*** DATA PROVIDED ***

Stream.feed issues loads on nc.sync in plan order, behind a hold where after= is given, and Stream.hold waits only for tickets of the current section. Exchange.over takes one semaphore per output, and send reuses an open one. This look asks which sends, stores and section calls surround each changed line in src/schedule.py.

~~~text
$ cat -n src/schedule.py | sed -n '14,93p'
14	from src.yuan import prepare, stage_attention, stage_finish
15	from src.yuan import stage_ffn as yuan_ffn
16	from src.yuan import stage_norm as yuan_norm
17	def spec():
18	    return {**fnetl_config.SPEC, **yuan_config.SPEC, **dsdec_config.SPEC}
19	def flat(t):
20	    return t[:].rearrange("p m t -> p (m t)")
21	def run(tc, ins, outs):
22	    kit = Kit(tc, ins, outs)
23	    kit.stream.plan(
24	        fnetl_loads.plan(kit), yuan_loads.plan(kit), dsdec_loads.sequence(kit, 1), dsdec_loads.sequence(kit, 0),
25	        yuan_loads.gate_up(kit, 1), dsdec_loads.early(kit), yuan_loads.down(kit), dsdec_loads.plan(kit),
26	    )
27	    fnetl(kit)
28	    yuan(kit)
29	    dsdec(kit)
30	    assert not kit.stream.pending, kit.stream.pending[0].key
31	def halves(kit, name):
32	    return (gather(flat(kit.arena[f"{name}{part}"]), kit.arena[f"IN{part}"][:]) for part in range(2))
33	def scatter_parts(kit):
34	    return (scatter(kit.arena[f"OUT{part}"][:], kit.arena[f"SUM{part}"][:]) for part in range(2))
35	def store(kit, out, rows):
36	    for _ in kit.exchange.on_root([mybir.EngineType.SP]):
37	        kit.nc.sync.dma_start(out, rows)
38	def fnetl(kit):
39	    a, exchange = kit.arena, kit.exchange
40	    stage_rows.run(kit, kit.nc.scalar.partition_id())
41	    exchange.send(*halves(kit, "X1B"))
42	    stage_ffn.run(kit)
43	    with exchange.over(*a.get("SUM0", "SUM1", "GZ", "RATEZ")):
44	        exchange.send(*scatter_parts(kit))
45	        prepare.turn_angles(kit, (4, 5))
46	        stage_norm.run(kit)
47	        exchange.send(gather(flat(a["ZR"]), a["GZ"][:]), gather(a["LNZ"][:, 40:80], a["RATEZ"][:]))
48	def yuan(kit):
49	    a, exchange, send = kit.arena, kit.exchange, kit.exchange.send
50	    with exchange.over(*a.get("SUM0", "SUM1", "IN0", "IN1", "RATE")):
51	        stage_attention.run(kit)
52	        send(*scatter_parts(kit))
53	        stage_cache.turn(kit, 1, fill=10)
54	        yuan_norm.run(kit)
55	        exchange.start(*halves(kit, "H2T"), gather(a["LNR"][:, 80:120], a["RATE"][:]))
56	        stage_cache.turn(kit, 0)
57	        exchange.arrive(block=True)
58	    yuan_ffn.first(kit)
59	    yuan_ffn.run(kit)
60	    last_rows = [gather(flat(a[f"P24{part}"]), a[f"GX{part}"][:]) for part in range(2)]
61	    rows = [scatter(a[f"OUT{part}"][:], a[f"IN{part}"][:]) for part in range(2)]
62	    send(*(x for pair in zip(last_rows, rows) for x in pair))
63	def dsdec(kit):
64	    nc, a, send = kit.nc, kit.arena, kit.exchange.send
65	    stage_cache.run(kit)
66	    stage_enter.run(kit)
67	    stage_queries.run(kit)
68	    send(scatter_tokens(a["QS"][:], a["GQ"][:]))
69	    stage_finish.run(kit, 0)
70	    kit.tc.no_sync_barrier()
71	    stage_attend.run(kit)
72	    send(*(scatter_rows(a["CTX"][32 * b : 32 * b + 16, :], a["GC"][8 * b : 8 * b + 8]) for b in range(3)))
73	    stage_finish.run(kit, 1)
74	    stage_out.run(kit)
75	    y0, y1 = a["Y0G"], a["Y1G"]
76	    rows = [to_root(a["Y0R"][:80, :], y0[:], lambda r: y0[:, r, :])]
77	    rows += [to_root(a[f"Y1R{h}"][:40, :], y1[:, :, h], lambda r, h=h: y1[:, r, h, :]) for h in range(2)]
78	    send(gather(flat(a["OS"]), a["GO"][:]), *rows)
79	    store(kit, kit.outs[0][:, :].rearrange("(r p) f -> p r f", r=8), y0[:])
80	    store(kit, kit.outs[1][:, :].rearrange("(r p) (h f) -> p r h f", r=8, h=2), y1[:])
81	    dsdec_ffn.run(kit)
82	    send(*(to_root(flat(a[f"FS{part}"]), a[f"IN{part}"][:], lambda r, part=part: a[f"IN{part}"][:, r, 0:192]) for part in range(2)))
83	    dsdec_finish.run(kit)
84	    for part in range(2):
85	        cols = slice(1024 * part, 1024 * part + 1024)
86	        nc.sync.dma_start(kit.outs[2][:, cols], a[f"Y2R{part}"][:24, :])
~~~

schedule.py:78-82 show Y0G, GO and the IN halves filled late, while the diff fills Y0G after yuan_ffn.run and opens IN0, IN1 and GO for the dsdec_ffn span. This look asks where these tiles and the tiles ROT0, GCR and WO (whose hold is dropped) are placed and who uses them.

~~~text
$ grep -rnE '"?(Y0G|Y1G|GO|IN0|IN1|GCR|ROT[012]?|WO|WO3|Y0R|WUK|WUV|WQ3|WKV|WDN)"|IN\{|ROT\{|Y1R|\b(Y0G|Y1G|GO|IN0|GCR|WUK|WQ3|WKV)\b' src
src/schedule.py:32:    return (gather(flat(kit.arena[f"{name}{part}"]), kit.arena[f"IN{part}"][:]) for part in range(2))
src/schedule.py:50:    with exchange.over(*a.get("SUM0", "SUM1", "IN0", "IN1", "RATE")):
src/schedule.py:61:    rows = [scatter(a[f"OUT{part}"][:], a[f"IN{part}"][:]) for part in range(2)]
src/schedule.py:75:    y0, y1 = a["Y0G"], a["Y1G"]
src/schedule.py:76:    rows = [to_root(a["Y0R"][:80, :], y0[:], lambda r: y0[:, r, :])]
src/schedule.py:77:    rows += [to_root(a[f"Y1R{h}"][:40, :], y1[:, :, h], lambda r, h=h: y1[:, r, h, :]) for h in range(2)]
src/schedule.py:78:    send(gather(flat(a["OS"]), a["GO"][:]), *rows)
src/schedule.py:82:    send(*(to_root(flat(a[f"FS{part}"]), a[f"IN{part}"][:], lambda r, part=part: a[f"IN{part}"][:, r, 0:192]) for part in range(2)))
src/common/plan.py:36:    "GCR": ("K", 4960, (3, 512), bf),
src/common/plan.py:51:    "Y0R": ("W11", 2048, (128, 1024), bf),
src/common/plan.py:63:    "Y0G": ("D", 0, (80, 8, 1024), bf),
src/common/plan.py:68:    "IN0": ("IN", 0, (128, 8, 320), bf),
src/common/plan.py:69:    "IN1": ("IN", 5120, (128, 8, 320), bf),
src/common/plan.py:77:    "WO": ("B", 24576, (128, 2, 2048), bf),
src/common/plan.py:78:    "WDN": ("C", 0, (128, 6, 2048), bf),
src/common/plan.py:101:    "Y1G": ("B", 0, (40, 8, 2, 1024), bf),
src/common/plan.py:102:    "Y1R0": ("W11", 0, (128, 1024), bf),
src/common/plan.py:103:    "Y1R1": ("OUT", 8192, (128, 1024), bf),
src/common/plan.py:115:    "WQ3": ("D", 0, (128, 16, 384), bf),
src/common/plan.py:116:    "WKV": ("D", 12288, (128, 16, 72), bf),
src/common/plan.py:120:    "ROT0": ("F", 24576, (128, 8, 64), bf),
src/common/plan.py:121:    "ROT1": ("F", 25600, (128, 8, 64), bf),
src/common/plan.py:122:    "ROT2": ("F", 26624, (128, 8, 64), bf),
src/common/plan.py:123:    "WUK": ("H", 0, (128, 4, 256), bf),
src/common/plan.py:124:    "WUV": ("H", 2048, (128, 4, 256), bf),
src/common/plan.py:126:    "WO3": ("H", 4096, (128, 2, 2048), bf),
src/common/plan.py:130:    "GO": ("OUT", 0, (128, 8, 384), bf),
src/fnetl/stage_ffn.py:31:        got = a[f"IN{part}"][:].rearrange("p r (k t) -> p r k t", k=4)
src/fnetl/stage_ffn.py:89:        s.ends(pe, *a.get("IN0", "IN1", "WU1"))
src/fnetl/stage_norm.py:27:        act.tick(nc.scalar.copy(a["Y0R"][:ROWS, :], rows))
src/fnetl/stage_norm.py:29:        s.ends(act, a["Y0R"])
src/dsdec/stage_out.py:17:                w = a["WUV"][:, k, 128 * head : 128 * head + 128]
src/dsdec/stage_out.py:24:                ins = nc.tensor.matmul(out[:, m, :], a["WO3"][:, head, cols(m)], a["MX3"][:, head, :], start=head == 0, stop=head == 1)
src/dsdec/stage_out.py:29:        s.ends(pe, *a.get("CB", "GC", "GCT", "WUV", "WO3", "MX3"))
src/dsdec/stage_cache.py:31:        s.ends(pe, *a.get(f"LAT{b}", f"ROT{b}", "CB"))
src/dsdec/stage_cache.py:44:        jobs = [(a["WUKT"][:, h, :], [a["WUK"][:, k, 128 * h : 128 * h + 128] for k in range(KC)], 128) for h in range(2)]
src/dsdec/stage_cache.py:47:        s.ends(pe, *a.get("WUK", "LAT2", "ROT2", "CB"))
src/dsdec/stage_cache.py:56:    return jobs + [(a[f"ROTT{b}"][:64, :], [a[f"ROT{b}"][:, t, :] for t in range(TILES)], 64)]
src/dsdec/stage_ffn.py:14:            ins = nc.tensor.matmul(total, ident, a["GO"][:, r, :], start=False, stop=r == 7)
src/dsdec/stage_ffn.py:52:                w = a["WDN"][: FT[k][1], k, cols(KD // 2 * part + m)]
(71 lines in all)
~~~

***
*** DATA PROVIDED ***

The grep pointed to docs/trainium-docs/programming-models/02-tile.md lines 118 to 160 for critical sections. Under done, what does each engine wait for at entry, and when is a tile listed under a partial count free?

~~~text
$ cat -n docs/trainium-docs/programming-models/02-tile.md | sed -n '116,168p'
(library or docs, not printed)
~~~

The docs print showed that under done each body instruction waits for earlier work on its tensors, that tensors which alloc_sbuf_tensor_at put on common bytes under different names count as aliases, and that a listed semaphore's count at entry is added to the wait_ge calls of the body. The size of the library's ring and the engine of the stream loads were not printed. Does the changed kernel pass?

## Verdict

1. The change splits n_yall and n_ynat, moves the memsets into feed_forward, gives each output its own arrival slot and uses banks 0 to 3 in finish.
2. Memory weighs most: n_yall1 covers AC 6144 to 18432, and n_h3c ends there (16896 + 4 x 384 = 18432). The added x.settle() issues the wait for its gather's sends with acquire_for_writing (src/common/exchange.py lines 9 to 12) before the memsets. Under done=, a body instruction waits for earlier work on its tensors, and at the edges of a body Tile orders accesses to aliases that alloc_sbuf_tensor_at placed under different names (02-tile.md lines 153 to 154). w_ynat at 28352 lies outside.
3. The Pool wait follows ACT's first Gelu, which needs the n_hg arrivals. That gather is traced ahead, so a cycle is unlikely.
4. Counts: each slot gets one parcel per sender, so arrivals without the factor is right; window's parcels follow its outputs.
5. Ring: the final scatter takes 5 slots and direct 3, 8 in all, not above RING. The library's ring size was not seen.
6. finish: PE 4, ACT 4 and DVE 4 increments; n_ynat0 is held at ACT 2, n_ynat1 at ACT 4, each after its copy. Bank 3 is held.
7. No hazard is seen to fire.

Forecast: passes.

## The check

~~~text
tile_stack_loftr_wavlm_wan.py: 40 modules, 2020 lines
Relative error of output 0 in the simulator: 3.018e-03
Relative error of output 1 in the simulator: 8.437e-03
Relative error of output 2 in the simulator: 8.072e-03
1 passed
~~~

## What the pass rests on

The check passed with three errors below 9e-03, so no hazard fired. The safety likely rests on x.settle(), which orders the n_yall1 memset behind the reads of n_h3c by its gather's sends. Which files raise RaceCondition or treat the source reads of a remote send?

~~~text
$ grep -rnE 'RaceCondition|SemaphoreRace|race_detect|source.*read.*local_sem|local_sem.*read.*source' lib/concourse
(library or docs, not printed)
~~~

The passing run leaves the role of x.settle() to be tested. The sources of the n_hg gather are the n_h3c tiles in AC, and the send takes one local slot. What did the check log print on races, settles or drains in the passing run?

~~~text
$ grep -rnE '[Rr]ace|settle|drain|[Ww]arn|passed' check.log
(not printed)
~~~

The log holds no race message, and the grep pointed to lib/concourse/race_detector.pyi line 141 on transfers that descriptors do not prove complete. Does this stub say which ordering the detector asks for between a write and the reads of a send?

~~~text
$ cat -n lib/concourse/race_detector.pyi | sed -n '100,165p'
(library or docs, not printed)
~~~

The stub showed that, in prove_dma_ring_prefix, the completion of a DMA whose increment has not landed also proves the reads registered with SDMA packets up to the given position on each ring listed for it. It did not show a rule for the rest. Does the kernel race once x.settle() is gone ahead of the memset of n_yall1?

***
*** DATA PROVIDED ***

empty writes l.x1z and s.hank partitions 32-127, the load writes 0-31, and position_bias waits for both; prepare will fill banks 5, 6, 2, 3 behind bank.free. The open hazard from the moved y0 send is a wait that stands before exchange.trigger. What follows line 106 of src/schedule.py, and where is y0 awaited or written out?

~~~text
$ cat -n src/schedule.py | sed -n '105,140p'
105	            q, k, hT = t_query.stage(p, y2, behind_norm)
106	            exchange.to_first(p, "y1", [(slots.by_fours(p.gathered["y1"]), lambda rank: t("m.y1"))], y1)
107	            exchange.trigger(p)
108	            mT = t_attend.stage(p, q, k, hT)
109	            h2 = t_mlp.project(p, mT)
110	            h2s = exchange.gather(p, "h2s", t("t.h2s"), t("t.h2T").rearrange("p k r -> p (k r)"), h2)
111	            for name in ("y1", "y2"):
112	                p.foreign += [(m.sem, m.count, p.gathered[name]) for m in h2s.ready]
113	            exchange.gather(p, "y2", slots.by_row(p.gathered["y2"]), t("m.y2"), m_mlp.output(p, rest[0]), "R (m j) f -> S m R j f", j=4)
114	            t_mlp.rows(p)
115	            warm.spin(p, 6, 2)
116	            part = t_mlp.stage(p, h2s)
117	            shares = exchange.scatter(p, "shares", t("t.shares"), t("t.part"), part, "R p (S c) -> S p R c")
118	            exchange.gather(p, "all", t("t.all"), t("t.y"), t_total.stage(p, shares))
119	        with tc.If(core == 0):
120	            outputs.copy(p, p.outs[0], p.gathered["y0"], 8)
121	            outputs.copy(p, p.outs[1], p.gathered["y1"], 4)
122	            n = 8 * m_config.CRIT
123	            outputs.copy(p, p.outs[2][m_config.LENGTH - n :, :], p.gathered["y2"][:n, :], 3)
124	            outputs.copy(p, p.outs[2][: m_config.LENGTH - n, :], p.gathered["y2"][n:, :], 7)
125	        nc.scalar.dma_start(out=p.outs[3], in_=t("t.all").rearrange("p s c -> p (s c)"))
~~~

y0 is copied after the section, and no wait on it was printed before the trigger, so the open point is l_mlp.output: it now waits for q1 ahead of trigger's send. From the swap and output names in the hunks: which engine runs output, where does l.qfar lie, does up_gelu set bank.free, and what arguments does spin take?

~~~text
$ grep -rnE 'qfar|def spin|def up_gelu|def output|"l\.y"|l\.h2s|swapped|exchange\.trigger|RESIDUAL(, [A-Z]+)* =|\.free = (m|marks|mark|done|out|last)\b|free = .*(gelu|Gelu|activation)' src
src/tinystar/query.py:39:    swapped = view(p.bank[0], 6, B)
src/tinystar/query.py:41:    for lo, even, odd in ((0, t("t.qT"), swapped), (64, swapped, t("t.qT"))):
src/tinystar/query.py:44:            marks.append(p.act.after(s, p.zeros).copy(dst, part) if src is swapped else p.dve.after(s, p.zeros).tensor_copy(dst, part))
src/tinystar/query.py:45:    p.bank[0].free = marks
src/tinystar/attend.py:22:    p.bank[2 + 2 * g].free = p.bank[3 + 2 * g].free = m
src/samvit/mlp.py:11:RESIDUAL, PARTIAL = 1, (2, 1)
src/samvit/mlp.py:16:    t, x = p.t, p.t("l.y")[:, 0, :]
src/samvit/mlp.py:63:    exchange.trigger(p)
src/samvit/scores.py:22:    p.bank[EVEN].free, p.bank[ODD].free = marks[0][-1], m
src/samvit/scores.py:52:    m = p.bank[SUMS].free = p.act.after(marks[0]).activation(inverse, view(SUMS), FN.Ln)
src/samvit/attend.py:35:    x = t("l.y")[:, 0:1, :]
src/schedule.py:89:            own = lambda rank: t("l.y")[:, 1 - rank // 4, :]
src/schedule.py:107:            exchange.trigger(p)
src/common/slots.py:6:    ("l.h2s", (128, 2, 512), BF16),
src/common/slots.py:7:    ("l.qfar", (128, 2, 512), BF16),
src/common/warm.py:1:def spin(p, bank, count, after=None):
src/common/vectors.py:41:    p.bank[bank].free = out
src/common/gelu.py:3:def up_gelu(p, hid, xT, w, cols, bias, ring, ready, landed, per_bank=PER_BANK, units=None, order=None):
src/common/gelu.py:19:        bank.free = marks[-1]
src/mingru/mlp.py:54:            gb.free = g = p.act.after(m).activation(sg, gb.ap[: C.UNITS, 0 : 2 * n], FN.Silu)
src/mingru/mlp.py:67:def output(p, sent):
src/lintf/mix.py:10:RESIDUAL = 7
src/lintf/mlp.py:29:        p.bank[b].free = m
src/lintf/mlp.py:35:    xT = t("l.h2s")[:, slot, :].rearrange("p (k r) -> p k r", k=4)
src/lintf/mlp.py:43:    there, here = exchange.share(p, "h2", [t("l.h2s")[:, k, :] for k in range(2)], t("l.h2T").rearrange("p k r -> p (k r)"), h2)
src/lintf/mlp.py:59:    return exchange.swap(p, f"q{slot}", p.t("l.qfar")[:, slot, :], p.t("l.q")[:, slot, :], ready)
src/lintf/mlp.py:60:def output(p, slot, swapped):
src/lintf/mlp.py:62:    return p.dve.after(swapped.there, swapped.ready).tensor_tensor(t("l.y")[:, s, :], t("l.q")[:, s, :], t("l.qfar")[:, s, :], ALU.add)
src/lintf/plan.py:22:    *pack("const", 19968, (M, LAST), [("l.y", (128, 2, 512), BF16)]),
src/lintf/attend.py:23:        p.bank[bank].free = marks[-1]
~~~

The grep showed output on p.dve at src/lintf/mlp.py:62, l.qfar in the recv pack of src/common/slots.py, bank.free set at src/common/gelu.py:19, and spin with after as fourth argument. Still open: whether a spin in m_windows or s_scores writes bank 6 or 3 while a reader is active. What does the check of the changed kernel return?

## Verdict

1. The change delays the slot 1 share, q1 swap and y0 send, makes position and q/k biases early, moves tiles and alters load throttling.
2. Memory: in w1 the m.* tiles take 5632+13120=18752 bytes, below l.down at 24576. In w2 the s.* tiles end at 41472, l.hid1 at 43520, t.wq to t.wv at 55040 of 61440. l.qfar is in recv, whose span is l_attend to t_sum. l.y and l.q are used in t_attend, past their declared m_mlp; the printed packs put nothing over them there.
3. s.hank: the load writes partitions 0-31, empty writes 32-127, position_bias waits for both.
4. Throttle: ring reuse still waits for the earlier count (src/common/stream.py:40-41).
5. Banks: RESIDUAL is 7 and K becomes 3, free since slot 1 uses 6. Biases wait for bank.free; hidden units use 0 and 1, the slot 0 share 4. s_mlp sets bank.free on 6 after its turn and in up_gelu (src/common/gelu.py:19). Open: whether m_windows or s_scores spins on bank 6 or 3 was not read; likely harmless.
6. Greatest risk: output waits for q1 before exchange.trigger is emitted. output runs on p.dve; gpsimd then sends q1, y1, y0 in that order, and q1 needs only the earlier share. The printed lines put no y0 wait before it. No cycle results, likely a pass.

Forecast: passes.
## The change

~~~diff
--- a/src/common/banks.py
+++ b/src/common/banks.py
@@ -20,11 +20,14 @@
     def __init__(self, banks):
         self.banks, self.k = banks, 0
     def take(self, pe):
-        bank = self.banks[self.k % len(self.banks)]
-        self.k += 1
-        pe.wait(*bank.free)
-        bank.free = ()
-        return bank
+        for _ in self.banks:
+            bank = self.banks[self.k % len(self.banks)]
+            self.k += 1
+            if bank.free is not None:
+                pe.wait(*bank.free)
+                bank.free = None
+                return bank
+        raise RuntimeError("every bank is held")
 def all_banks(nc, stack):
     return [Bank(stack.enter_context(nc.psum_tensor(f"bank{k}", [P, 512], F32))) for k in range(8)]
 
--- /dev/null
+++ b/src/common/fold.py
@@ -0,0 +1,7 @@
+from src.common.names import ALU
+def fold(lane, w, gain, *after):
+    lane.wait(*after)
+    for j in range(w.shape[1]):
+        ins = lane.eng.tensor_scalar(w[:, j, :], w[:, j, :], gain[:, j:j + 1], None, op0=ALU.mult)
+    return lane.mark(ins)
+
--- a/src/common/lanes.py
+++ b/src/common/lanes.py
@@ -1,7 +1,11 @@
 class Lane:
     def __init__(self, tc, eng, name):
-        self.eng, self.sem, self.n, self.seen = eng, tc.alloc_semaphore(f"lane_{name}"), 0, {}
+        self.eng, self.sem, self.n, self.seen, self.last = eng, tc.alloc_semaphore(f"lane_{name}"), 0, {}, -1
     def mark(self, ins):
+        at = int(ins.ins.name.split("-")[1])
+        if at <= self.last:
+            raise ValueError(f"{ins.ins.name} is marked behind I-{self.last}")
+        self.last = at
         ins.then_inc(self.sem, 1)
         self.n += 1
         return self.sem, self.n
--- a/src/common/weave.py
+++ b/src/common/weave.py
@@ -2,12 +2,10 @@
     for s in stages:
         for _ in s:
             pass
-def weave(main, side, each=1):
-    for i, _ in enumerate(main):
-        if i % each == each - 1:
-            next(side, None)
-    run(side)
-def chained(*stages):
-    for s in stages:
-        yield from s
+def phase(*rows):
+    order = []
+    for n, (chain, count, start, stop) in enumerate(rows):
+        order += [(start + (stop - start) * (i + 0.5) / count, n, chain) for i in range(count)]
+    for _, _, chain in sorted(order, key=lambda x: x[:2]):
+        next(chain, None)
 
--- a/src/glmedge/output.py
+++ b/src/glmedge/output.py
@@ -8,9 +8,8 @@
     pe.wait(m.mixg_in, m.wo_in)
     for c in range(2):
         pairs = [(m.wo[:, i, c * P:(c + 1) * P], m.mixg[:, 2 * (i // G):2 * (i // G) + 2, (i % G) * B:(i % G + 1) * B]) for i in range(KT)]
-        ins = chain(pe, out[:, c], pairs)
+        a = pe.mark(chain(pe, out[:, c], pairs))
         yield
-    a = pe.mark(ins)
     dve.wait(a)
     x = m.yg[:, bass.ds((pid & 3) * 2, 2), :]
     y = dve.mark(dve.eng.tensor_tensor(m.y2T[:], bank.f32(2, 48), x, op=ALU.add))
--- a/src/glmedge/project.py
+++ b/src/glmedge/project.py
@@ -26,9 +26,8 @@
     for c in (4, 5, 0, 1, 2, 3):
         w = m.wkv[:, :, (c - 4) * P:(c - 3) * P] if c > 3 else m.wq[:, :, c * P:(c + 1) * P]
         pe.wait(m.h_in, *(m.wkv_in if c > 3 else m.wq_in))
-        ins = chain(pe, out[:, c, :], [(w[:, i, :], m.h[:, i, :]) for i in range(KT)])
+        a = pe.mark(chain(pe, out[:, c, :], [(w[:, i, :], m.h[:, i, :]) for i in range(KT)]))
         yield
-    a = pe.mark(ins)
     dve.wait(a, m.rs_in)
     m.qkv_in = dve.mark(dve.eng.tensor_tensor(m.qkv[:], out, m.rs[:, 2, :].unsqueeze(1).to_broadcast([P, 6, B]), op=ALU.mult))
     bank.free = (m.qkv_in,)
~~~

***

WHAT YOU NEED TO DO »
Scan the entries above and return each line that holds "pairs".

ANSWER »
         pairs = [(m.wo[:, i, c * P:(c + 1) * P], m.mixg[:, 2 * (i // G):2 * (i // G) + 2, (i % G) * B:(i % G + 1) * B]) for i in range(KT)]
-        ins = chain(pe, out[:, c], pairs)
+        a = pe.mark(chain(pe, out[:, c], pairs))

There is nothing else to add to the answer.